→ **TASK TO COMPLETE**:
The whole of the data, every line, should come back exactly the same.

Extracted data entries:
Start of Block

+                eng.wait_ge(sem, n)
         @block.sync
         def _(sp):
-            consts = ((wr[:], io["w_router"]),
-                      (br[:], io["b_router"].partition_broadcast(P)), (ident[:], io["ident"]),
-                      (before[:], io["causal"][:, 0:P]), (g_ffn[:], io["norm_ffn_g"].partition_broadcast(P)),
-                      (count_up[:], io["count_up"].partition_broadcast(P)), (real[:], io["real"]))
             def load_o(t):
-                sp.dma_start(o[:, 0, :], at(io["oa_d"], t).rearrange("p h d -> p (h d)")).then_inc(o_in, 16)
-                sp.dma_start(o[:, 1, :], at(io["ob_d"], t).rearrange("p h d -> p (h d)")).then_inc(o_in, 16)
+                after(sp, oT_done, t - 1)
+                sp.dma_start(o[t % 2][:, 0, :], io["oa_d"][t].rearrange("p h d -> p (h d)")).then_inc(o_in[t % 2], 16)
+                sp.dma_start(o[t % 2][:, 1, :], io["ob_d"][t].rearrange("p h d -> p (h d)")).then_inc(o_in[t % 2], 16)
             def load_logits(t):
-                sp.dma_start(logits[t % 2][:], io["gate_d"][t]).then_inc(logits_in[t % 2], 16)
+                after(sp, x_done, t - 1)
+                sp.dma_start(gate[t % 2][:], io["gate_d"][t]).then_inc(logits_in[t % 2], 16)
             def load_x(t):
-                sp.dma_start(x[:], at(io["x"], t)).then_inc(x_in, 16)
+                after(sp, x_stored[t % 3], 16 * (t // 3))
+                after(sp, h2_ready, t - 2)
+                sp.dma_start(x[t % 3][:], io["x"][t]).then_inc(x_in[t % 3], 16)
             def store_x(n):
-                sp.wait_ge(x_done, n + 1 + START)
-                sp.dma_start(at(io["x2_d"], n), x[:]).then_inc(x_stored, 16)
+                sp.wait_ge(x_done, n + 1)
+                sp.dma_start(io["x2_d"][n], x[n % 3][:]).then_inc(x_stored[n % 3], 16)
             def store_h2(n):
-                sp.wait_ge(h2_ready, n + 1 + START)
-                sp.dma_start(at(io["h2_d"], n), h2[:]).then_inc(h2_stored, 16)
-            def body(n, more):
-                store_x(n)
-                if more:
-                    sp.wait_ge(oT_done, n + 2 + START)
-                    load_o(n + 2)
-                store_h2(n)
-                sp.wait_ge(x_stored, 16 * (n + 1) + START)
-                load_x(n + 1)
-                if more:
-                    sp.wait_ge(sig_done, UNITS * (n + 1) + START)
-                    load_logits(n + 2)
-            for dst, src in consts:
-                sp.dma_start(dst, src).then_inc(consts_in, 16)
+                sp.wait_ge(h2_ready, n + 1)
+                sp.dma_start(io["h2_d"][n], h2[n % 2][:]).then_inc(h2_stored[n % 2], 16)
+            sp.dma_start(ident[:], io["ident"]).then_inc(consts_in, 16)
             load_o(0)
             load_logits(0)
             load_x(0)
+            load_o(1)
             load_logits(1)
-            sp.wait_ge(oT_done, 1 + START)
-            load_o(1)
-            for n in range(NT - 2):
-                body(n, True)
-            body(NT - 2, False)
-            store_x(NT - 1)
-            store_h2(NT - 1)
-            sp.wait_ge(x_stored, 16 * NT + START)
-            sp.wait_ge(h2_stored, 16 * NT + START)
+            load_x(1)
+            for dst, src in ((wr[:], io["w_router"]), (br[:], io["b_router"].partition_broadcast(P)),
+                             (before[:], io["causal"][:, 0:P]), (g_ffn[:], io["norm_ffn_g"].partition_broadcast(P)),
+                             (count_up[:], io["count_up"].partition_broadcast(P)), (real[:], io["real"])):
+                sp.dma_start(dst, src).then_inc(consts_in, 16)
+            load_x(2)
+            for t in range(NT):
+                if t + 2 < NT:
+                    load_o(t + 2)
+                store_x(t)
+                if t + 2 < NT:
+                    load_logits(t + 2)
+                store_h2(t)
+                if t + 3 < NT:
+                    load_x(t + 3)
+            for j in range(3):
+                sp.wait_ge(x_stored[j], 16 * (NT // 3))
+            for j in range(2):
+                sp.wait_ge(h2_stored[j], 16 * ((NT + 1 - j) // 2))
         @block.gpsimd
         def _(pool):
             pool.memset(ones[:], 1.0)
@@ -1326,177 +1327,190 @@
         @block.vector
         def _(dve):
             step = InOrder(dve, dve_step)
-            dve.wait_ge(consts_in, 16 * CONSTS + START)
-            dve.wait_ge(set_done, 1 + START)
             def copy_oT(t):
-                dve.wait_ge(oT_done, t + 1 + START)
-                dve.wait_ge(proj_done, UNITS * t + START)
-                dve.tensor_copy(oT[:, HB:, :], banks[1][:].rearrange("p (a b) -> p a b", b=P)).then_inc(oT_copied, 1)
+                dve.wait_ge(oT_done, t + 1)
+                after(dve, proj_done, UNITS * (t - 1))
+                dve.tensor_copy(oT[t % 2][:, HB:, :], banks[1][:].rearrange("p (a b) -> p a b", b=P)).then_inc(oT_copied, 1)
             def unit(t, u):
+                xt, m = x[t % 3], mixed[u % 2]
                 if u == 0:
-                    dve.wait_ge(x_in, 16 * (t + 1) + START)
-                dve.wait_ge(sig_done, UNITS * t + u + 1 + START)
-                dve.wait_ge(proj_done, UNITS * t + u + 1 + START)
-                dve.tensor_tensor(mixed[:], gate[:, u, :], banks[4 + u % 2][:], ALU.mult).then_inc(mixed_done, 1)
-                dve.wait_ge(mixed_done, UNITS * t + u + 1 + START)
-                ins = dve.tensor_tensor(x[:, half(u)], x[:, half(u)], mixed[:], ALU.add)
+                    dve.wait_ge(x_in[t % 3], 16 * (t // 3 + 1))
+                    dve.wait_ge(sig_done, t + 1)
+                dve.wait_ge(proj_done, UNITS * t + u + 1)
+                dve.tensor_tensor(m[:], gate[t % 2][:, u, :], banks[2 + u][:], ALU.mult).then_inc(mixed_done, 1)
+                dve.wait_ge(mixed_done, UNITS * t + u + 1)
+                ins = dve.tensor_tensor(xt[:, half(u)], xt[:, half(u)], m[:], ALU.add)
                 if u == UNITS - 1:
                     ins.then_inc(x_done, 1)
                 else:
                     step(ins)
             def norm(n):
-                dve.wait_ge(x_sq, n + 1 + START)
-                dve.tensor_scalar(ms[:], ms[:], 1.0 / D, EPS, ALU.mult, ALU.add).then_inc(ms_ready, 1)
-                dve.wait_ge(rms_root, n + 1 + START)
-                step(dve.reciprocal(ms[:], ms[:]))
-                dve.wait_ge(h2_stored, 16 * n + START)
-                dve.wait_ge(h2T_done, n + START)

End of Block

→ **TASK RESULT**:
+                eng.wait_ge(sem, n)
         @block.sync
         def _(sp):
-            consts = ((wr[:], io["w_router"]),
-                      (br[:], io["b_router"].partition_broadcast(P)), (ident[:], io["ident"]),
-                      (before[:], io["causal"][:, 0:P]), (g_ffn[:], io["norm_ffn_g"].partition_broadcast(P)),
-                      (count_up[:], io["count_up"].partition_broadcast(P)), (real[:], io["real"]))
             def load_o(t):
-                sp.dma_start(o[:, 0, :], at(io["oa_d"], t).rearrange("p h d -> p (h d)")).then_inc(o_in, 16)
-                sp.dma_start(o[:, 1, :], at(io["ob_d"], t).rearrange("p h d -> p (h d)")).then_inc(o_in, 16)
+                after(sp, oT_done, t - 1)
+                sp.dma_start(o[t % 2][:, 0, :], io["oa_d"][t].rearrange("p h d -> p (h d)")).then_inc(o_in[t % 2], 16)
+                sp.dma_start(o[t % 2][:, 1, :], io["ob_d"][t].rearrange("p h d -> p (h d)")).then_inc(o_in[t % 2], 16)
             def load_logits(t):
-                sp.dma_start(logits[t % 2][:], io["gate_d"][t]).then_inc(logits_in[t % 2], 16)
+                after(sp, x_done, t - 1)
+                sp.dma_start(gate[t % 2][:], io["gate_d"][t]).then_inc(logits_in[t % 2], 16)
             def load_x(t):
-                sp.dma_start(x[:], at(io["x"], t)).then_inc(x_in, 16)
+                after(sp, x_stored[t % 3], 16 * (t // 3))
+                after(sp, h2_ready, t - 2)
+                sp.dma_start(x[t % 3][:], io["x"][t]).then_inc(x_in[t % 3], 16)
             def store_x(n):
-                sp.wait_ge(x_done, n + 1 + START)
-                sp.dma_start(at(io["x2_d"], n), x[:]).then_inc(x_stored, 16)
+                sp.wait_ge(x_done, n + 1)
+                sp.dma_start(io["x2_d"][n], x[n % 3][:]).then_inc(x_stored[n % 3], 16)
             def store_h2(n):
-                sp.wait_ge(h2_ready, n + 1 + START)
-                sp.dma_start(at(io["h2_d"], n), h2[:]).then_inc(h2_stored, 16)
-            def body(n, more):
-                store_x(n)
-                if more:
-                    sp.wait_ge(oT_done, n + 2 + START)
-                    load_o(n + 2)
-                store_h2(n)
-                sp.wait_ge(x_stored, 16 * (n + 1) + START)
-                load_x(n + 1)
-                if more:
-                    sp.wait_ge(sig_done, UNITS * (n + 1) + START)
-                    load_logits(n + 2)
-            for dst, src in consts:
-                sp.dma_start(dst, src).then_inc(consts_in, 16)
+                sp.wait_ge(h2_ready, n + 1)
+                sp.dma_start(io["h2_d"][n], h2[n % 2][:]).then_inc(h2_stored[n % 2], 16)
+            sp.dma_start(ident[:], io["ident"]).then_inc(consts_in, 16)
             load_o(0)
             load_logits(0)
             load_x(0)
+            load_o(1)
             load_logits(1)
-            sp.wait_ge(oT_done, 1 + START)
-            load_o(1)
-            for n in range(NT - 2):
-                body(n, True)
-            body(NT - 2, False)
-            store_x(NT - 1)
-            store_h2(NT - 1)
-            sp.wait_ge(x_stored, 16 * NT + START)
-            sp.wait_ge(h2_stored, 16 * NT + START)
+            load_x(1)
+            for dst, src in ((wr[:], io["w_router"]), (br[:], io["b_router"].partition_broadcast(P)),
+                             (before[:], io["causal"][:, 0:P]), (g_ffn[:], io["norm_ffn_g"].partition_broadcast(P)),
+                             (count_up[:], io["count_up"].partition_broadcast(P)), (real[:], io["real"])):
+                sp.dma_start(dst, src).then_inc(consts_in, 16)
+            load_x(2)
+            for t in range(NT):
+                if t + 2 < NT:
+                    load_o(t + 2)
+                store_x(t)
+                if t + 2 < NT:
+                    load_logits(t + 2)
+                store_h2(t)
+                if t + 3 < NT:
+                    load_x(t + 3)
+            for j in range(3):
+                sp.wait_ge(x_stored[j], 16 * (NT // 3))
+            for j in range(2):
+                sp.wait_ge(h2_stored[j], 16 * ((NT + 1 - j) // 2))
         @block.gpsimd
         def _(pool):
             pool.memset(ones[:], 1.0)
@@ -1326,177 +1327,190 @@
         @block.vector
         def _(dve):
             step = InOrder(dve, dve_step)
-            dve.wait_ge(consts_in, 16 * CONSTS + START)
-            dve.wait_ge(set_done, 1 + START)
             def copy_oT(t):
-                dve.wait_ge(oT_done, t + 1 + START)
-                dve.wait_ge(proj_done, UNITS * t + START)
-                dve.tensor_copy(oT[:, HB:, :], banks[1][:].rearrange("p (a b) -> p a b", b=P)).then_inc(oT_copied, 1)
+                dve.wait_ge(oT_done, t + 1)
+                after(dve, proj_done, UNITS * (t - 1))
+                dve.tensor_copy(oT[t % 2][:, HB:, :], banks[1][:].rearrange("p (a b) -> p a b", b=P)).then_inc(oT_copied, 1)
             def unit(t, u):
+                xt, m = x[t % 3], mixed[u % 2]
                 if u == 0:
-                    dve.wait_ge(x_in, 16 * (t + 1) + START)
-                dve.wait_ge(sig_done, UNITS * t + u + 1 + START)
-                dve.wait_ge(proj_done, UNITS * t + u + 1 + START)
-                dve.tensor_tensor(mixed[:], gate[:, u, :], banks[4 + u % 2][:], ALU.mult).then_inc(mixed_done, 1)
-                dve.wait_ge(mixed_done, UNITS * t + u + 1 + START)
-                ins = dve.tensor_tensor(x[:, half(u)], x[:, half(u)], mixed[:], ALU.add)
+                    dve.wait_ge(x_in[t % 3], 16 * (t // 3 + 1))
+                    dve.wait_ge(sig_done, t + 1)
+                dve.wait_ge(proj_done, UNITS * t + u + 1)
+                dve.tensor_tensor(m[:], gate[t % 2][:, u, :], banks[2 + u][:], ALU.mult).then_inc(mixed_done, 1)
+                dve.wait_ge(mixed_done, UNITS * t + u + 1)
+                ins = dve.tensor_tensor(xt[:, half(u)], xt[:, half(u)], m[:], ALU.add)
                 if u == UNITS - 1:
                     ins.then_inc(x_done, 1)
                 else:
                     step(ins)
             def norm(n):
-                dve.wait_ge(x_sq, n + 1 + START)
-                dve.tensor_scalar(ms[:], ms[:], 1.0 / D, EPS, ALU.mult, ALU.add).then_inc(ms_ready, 1)
-                dve.wait_ge(rms_root, n + 1 + START)
-                step(dve.reciprocal(ms[:], ms[:]))
-                dve.wait_ge(h2_stored, 16 * n + START)
-                dve.wait_ge(h2T_done, n + START)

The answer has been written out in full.